::: INPUT DATA :::
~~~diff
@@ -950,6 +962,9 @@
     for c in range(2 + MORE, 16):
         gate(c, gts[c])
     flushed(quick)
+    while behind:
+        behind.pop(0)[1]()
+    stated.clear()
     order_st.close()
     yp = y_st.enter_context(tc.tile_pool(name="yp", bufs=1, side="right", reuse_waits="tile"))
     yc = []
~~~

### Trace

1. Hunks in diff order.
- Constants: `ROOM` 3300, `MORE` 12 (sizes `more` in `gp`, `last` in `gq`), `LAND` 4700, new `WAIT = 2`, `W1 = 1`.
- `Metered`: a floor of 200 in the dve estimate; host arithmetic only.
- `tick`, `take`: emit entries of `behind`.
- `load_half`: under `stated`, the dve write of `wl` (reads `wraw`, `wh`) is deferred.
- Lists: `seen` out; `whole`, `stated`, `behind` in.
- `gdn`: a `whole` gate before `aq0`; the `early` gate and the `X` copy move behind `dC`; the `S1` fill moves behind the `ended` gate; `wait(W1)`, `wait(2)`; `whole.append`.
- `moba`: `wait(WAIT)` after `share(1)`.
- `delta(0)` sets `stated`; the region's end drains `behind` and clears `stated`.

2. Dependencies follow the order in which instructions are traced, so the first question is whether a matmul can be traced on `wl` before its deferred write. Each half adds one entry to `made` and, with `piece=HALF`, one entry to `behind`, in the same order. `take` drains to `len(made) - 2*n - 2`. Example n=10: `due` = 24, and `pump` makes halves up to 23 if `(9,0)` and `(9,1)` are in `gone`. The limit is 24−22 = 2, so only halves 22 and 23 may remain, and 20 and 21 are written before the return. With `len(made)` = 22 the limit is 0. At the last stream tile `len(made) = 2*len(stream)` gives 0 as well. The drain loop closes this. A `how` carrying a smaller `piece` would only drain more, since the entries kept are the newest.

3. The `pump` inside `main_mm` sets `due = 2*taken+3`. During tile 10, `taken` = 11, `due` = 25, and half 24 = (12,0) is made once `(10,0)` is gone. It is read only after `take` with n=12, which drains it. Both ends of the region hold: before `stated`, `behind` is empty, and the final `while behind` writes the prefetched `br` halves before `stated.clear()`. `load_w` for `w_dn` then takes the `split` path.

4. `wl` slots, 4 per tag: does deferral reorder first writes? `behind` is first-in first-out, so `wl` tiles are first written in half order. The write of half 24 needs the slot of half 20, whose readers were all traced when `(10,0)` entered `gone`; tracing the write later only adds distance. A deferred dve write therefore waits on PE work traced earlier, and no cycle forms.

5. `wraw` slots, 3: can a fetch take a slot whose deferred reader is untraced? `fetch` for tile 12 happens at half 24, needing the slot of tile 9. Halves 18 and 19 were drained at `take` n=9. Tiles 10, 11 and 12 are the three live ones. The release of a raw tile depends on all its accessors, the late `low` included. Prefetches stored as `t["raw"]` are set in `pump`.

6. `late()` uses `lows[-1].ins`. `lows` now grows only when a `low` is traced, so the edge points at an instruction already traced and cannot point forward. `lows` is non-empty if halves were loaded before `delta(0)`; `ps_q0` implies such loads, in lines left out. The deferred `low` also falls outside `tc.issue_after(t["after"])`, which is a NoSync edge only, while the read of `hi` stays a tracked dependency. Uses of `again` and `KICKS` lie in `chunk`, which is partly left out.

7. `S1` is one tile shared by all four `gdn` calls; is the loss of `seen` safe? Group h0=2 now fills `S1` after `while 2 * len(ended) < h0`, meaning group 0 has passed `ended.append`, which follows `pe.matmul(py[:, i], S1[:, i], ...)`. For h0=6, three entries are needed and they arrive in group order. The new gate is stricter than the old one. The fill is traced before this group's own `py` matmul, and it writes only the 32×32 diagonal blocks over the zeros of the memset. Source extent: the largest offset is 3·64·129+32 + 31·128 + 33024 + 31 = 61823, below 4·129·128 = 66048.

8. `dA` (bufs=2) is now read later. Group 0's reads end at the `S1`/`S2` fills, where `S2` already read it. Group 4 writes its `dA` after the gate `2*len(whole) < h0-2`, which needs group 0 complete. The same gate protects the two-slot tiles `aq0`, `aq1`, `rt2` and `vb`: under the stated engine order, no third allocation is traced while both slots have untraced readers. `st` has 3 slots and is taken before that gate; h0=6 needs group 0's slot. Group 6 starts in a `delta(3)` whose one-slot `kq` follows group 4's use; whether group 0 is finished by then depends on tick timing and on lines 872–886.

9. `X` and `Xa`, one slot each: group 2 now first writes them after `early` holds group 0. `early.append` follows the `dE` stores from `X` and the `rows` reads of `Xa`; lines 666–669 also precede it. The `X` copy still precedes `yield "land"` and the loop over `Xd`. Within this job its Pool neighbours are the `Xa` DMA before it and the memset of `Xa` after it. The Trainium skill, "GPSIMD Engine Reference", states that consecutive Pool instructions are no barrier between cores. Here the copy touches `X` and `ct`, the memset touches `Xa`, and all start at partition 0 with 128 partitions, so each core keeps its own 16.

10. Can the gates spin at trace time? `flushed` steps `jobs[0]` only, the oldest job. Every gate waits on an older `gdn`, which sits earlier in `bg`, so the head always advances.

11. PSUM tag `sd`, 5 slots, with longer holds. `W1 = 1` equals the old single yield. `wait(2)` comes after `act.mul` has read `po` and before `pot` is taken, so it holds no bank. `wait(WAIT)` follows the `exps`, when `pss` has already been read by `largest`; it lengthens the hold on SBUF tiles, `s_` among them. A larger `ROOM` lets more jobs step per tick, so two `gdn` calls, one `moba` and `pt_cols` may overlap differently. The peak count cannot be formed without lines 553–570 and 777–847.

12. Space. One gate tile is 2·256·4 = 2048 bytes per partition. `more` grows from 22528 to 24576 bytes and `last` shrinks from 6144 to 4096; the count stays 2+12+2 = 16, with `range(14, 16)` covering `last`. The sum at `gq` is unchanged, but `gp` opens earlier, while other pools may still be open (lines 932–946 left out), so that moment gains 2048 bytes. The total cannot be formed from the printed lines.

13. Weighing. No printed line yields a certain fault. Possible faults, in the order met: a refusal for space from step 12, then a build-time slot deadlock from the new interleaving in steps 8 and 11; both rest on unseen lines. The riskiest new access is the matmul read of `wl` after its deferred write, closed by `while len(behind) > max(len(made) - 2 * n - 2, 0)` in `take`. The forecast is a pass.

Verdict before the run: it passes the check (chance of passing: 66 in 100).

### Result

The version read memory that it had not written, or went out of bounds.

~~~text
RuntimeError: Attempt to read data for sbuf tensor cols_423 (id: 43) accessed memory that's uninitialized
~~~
:::
=== TASK ===
Set down the data once more, exactly as shown above.

=== RESULT BELOW ===
~~~diff
@@ -950,6 +962,9 @@
     for c in range(2 + MORE, 16):
         gate(c, gts[c])
     flushed(quick)
+    while behind:
+        behind.pop(0)[1]()
+    stated.clear()
     order_st.close()
     yp = y_st.enter_context(tc.tile_pool(name="yp", bufs=1, side="right", reuse_waits="tile"))
     yc = []
~~~

### Trace

1. Hunks in diff order.
- Constants: `ROOM` 3300, `MORE` 12 (sizes `more` in `gp`, `last` in `gq`), `LAND` 4700, new `WAIT = 2`, `W1 = 1`.
- `Metered`: a floor of 200 in the dve estimate; host arithmetic only.
- `tick`, `take`: emit entries of `behind`.
- `load_half`: under `stated`, the dve write of `wl` (reads `wraw`, `wh`) is deferred.
- Lists: `seen` out; `whole`, `stated`, `behind` in.
- `gdn`: a `whole` gate before `aq0`; the `early` gate and the `X` copy move behind `dC`; the `S1` fill moves behind the `ended` gate; `wait(W1)`, `wait(2)`; `whole.append`.
- `moba`: `wait(WAIT)` after `share(1)`.
- `delta(0)` sets `stated`; the region's end drains `behind` and clears `stated`.

2. Dependencies follow the order in which instructions are traced, so the first question is whether a matmul can be traced on `wl` before its deferred write. Each half adds one entry to `made` and, with `piece=HALF`, one entry to `behind`, in the same order. `take` drains to `len(made) - 2*n - 2`. Example n=10: `due` = 24, and `pump` makes halves up to 23 if `(9,0)` and `(9,1)` are in `gone`. The limit is 24−22 = 2, so only halves 22 and 23 may remain, and 20 and 21 are written before the return. With `len(made)` = 22 the limit is 0. At the last stream tile `len(made) = 2*len(stream)` gives 0 as well. The drain loop closes this. A `how` carrying a smaller `piece` would only drain more, since the entries kept are the newest.

3. The `pump` inside `main_mm` sets `due = 2*taken+3`. During tile 10, `taken` = 11, `due` = 25, and half 24 = (12,0) is made once `(10,0)` is gone. It is read only after `take` with n=12, which drains it. Both ends of the region hold: before `stated`, `behind` is empty, and the final `while behind` writes the prefetched `br` halves before `stated.clear()`. `load_w` for `w_dn` then takes the `split` path.

4. `wl` slots, 4 per tag: does deferral reorder first writes? `behind` is first-in first-out, so `wl` tiles are first written in half order. The write of half 24 needs the slot of half 20, whose readers were all traced when `(10,0)` entered `gone`; tracing the write later only adds distance. A deferred dve write therefore waits on PE work traced earlier, and no cycle forms.

5. `wraw` slots, 3: can a fetch take a slot whose deferred reader is untraced? `fetch` for tile 12 happens at half 24, needing the slot of tile 9. Halves 18 and 19 were drained at `take` n=9. Tiles 10, 11 and 12 are the three live ones. The release of a raw tile depends on all its accessors, the late `low` included. Prefetches stored as `t["raw"]` are set in `pump`.

6. `late()` uses `lows[-1].ins`. `lows` now grows only when a `low` is traced, so the edge points at an instruction already traced and cannot point forward. `lows` is non-empty if halves were loaded before `delta(0)`; `ps_q0` implies such loads, in lines left out. The deferred `low` also falls outside `tc.issue_after(t["after"])`, which is a NoSync edge only, while the read of `hi` stays a tracked dependency. Uses of `again` and `KICKS` lie in `chunk`, which is partly left out.

7. `S1` is one tile shared by all four `gdn` calls; is the loss of `seen` safe? Group h0=2 now fills `S1` after `while 2 * len(ended) < h0`, meaning group 0 has passed `ended.append`, which follows `pe.matmul(py[:, i], S1[:, i], ...)`. For h0=6, three entries are needed and they arrive in group order. The new gate is stricter than the old one. The fill is traced before this group's own `py` matmul, and it writes only the 32×32 diagonal blocks over the zeros of the memset. Source extent: the largest offset is 3·64·129+32 + 31·128 + 33024 + 31 = 61823, below 4·129·128 = 66048.

8. `dA` (bufs=2) is now read later. Group 0's reads end at the `S1`/`S2` fills, where `S2` already read it. Group 4 writes its `dA` after the gate `2*len(whole) < h0-2`, which needs group 0 complete. The same gate protects the two-slot tiles `aq0`, `aq1`, `rt2` and `vb`: under the stated engine order, no third allocation is traced while both slots have untraced readers. `st` has 3 slots and is taken before that gate; h0=6 needs group 0's slot. Group 6 starts in a `delta(3)` whose one-slot `kq` follows group 4's use; whether group 0 is finished by then depends on tick timing and on lines 872–886.

9. `X` and `Xa`, one slot each: group 2 now first writes them after `early` holds group 0. `early.append` follows the `dE` stores from `X` and the `rows` reads of `Xa`; lines 666–669 also precede it. The `X` copy still precedes `yield "land"` and the loop over `Xd`. Within this job its Pool neighbours are the `Xa` DMA before it and the memset of `Xa` after it. The Trainium skill, "GPSIMD Engine Reference", states that consecutive Pool instructions are no barrier between cores. Here the copy touches `X` and `ct`, the memset touches `Xa`, and all start at partition 0 with 128 partitions, so each core keeps its own 16.

10. Can the gates spin at trace time? `flushed` steps `jobs[0]` only, the oldest job. Every gate waits on an older `gdn`, which sits earlier in `bg`, so the head always advances.

11. PSUM tag `sd`, 5 slots, with longer holds. `W1 = 1` equals the old single yield. `wait(2)` comes after `act.mul` has read `po` and before `pot` is taken, so it holds no bank. `wait(WAIT)` follows the `exps`, when `pss` has already been read by `largest`; it lengthens the hold on SBUF tiles, `s_` among them. A larger `ROOM` lets more jobs step per tick, so two `gdn` calls, one `moba` and `pt_cols` may overlap differently. The peak count cannot be formed without lines 553–570 and 777–847.

12. Space. One gate tile is 2·256·4 = 2048 bytes per partition. `more` grows from 22528 to 24576 bytes and `last` shrinks from 6144 to 4096; the count stays 2+12+2 = 16, with `range(14, 16)` covering `last`. The sum at `gq` is unchanged, but `gp` opens earlier, while other pools may still be open (lines 932–946 left out), so that moment gains 2048 bytes. The total cannot be formed from the printed lines.

13. Weighing. No printed line yields a certain fault. Possible faults, in the order met: a refusal for space from step 12, then a build-time slot deadlock from the new interleaving in steps 8 and 11; both rest on unseen lines. The riskiest new access is the matmul read of `wl` after its deferred write, closed by `while len(behind) > max(len(made) - 2 * n - 2, 0)` in `take`. The forecast is a pass.

Verdict before the run: it passes the check (chance of passing: 66 in 100).

### Result

The version read memory that it had not written, or went out of bounds.

~~~text
RuntimeError: Attempt to read data for sbuf tensor cols_423 (id: 43) accessed memory that's uninitialized
~~~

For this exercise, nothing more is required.